Say how many lines in the material below hold the word "paired", and say nothing else.
┄┄┄┄┄┄┄┄┄┄┄┄┄┄┄┄┄┄┄┄
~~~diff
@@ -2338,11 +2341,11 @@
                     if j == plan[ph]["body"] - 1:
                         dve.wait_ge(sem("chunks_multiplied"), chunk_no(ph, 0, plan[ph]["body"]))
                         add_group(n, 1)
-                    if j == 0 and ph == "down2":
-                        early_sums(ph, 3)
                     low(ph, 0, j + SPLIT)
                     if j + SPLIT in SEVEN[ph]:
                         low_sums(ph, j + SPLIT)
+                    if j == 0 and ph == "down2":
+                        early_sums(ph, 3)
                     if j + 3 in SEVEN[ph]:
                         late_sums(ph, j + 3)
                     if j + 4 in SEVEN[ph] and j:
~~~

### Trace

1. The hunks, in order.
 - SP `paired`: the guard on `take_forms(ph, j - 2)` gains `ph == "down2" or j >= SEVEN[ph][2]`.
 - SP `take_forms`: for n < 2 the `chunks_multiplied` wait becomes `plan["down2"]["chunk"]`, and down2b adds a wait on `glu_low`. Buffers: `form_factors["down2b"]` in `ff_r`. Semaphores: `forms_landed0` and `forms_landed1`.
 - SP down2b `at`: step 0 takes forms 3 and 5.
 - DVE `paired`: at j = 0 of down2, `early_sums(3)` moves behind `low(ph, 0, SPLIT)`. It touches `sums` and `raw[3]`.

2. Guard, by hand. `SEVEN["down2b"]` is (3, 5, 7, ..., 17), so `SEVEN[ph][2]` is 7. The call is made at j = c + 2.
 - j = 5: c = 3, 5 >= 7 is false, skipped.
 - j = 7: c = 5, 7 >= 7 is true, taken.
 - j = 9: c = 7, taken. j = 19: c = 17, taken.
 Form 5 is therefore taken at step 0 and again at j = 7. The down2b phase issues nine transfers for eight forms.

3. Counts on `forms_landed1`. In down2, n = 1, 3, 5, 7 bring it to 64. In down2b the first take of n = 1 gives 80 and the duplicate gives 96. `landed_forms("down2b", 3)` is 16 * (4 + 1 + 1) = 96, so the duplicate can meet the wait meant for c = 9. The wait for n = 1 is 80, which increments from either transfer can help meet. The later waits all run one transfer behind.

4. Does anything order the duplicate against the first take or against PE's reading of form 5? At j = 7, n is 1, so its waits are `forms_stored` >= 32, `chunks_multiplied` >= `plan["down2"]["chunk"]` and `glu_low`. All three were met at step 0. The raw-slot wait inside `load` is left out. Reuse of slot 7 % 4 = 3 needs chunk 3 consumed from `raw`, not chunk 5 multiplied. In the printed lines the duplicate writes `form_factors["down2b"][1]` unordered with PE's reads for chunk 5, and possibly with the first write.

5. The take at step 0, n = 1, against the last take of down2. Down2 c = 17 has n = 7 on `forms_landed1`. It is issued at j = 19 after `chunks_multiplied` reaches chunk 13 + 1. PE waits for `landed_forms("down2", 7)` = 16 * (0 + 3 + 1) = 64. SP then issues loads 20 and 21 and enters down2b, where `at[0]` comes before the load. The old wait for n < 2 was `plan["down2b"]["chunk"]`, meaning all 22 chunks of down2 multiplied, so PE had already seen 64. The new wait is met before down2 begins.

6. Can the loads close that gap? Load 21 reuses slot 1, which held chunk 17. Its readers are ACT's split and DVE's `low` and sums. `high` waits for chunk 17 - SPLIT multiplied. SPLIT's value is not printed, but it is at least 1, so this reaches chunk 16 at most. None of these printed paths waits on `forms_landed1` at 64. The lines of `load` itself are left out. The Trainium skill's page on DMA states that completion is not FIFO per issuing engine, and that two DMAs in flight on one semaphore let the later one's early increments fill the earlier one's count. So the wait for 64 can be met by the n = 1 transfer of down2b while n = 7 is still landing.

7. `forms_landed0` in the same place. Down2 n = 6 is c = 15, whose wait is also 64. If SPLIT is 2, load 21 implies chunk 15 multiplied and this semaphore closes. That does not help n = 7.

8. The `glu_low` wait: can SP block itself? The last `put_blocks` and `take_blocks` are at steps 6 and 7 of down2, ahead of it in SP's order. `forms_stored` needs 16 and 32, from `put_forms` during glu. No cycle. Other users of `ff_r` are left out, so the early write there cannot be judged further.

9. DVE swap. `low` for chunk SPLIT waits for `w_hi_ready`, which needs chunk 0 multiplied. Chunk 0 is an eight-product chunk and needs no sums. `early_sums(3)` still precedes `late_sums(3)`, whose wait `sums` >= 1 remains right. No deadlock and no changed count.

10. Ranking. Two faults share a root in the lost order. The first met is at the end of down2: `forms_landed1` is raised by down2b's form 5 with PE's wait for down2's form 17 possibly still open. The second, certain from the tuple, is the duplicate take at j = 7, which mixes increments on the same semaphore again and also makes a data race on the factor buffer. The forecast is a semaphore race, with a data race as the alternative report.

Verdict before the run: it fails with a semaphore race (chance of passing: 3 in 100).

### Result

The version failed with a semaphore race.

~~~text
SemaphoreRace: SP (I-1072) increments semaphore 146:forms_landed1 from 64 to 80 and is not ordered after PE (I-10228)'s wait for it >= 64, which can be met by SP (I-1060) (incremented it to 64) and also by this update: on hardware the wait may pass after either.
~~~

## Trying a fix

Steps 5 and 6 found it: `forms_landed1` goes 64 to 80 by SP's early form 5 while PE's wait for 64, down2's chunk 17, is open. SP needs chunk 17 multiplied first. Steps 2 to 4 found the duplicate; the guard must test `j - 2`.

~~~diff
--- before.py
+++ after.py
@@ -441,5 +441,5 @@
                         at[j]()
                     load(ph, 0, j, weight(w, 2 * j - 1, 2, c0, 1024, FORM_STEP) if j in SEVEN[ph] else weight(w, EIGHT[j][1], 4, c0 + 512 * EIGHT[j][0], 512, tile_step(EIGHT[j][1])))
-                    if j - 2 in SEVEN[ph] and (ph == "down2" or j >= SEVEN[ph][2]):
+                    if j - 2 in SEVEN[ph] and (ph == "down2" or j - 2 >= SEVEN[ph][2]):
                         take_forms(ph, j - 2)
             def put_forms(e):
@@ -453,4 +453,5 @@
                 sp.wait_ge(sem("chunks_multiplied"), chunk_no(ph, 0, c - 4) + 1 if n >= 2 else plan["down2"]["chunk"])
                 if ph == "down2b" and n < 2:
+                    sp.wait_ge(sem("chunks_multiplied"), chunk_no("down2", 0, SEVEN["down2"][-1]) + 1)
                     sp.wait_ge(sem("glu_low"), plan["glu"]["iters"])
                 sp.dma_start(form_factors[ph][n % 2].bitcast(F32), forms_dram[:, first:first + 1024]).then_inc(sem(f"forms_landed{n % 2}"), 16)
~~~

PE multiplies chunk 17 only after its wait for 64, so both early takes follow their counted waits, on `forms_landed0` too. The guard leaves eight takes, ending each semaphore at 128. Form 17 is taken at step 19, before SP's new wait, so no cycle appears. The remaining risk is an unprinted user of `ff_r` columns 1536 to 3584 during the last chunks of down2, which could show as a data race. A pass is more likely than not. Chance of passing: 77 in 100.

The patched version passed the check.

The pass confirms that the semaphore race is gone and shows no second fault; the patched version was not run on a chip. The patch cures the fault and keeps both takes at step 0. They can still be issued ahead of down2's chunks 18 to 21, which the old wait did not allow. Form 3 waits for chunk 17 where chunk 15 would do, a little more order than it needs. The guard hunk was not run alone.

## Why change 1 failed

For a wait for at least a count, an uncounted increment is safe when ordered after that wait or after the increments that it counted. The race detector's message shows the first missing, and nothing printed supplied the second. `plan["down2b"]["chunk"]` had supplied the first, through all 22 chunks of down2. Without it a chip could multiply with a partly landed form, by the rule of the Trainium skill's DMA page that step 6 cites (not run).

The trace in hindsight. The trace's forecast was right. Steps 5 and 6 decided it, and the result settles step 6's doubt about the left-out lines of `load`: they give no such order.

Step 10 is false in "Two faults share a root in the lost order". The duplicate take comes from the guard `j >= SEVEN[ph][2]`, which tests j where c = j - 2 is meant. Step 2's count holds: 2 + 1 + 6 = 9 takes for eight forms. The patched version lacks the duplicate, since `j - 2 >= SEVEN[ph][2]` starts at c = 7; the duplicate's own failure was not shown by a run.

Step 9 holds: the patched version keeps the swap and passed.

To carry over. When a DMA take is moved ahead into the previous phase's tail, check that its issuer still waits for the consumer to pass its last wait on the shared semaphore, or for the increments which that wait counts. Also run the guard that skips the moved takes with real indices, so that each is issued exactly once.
┄┄┄┄┄┄┄┄┄┄┄┄┄┄┄┄┄┄┄┄
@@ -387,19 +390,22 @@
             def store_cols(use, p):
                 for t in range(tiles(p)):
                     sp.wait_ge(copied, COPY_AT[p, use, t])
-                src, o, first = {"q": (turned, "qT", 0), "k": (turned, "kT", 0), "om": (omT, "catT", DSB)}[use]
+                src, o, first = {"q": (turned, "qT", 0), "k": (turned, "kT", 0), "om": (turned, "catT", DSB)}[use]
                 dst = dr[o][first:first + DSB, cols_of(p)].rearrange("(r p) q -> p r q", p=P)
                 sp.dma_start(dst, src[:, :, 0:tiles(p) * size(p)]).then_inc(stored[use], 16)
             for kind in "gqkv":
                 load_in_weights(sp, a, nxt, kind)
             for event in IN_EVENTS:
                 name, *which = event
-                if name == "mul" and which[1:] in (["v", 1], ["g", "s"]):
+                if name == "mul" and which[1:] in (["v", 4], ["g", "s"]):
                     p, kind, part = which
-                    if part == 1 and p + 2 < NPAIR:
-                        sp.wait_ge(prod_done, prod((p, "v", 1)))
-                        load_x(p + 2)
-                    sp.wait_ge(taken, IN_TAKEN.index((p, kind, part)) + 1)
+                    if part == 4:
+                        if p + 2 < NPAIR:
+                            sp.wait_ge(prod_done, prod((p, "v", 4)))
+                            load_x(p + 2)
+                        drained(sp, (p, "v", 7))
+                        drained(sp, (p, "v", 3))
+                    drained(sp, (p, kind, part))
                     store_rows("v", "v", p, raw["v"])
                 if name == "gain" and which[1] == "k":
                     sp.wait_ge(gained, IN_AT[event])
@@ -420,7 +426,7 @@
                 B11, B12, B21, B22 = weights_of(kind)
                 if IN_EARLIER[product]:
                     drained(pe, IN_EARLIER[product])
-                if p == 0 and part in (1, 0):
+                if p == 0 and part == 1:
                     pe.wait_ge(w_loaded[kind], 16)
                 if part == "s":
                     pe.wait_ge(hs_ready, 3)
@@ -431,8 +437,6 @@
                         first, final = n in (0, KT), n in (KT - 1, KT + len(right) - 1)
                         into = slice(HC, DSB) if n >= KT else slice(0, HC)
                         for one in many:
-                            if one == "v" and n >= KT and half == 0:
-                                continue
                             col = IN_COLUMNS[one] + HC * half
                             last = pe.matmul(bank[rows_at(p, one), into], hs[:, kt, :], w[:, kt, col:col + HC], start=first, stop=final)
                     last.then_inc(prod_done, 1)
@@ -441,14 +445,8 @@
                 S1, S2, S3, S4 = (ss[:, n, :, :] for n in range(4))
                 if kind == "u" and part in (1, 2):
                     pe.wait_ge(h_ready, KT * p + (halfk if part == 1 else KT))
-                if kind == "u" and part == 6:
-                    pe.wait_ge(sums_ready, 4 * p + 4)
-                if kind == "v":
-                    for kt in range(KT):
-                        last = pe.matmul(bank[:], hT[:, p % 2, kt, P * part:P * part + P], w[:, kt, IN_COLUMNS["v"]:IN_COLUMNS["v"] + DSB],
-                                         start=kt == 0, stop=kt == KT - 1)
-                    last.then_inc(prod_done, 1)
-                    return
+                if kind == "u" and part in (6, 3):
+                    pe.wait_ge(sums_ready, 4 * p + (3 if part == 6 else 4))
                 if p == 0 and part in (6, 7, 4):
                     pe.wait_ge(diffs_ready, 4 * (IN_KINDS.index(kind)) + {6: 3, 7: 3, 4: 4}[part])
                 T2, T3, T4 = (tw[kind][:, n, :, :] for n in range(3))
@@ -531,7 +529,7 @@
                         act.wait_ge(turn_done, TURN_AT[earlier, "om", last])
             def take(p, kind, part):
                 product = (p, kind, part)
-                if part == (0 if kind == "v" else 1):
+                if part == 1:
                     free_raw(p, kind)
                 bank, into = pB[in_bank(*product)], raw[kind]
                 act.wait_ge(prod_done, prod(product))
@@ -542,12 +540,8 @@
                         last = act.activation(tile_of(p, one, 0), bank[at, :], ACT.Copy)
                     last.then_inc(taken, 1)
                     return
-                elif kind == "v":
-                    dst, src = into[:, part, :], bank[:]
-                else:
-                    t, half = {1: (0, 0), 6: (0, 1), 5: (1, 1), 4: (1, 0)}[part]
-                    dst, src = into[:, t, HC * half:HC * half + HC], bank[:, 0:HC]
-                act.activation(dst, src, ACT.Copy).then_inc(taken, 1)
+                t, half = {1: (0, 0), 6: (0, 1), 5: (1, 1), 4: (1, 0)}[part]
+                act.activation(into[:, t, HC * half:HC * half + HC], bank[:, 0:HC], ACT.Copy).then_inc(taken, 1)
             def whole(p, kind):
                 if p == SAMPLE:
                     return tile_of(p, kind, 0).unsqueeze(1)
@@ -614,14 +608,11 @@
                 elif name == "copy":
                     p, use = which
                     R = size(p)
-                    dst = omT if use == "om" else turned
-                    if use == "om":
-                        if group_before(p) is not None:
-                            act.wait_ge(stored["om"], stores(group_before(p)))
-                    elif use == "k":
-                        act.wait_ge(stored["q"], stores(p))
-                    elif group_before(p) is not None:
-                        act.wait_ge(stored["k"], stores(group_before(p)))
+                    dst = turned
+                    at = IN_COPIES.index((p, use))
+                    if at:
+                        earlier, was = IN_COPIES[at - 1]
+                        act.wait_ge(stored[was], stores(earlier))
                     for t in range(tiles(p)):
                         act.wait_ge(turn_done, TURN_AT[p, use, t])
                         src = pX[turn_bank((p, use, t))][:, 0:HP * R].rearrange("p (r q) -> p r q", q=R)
┄┄┄┄┄┄┄┄┄┄┄┄┄┄┄┄┄┄┄┄
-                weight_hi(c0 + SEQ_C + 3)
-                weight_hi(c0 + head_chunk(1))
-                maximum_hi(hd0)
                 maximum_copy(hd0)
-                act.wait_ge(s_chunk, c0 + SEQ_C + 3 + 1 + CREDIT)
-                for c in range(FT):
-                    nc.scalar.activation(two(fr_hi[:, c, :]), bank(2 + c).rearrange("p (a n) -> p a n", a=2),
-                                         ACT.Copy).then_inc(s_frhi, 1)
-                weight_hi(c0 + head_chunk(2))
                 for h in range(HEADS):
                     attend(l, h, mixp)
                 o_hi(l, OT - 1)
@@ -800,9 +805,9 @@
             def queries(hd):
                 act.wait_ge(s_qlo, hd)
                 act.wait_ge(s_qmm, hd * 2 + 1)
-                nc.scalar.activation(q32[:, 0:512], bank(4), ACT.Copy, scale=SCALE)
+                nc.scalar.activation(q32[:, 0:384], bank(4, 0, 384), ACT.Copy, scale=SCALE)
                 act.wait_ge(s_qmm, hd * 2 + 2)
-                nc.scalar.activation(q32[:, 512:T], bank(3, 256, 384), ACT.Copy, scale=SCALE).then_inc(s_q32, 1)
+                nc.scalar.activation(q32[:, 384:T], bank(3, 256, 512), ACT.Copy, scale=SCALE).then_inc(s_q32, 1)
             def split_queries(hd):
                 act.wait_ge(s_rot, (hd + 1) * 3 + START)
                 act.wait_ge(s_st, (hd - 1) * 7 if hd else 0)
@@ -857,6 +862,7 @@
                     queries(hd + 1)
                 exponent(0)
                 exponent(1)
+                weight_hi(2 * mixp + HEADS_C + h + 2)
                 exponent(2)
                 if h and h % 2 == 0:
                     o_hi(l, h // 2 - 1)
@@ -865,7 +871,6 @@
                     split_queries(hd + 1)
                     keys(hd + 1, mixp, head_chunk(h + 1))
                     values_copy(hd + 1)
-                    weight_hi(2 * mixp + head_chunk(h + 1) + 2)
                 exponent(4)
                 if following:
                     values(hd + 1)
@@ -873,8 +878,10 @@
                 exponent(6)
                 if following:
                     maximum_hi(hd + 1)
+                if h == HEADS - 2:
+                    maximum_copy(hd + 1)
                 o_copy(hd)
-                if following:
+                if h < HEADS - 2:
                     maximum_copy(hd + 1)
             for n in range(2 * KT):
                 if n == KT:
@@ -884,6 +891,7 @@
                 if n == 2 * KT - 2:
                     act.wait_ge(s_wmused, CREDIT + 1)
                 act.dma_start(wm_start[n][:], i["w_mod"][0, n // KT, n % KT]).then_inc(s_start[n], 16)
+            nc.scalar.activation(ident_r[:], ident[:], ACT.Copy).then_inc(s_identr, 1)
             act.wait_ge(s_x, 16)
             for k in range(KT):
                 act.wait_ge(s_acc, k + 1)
┄┄┄┄┄┄┄┄┄┄┄┄┄┄┄┄┄┄┄┄
SOLUTION BELOW:
2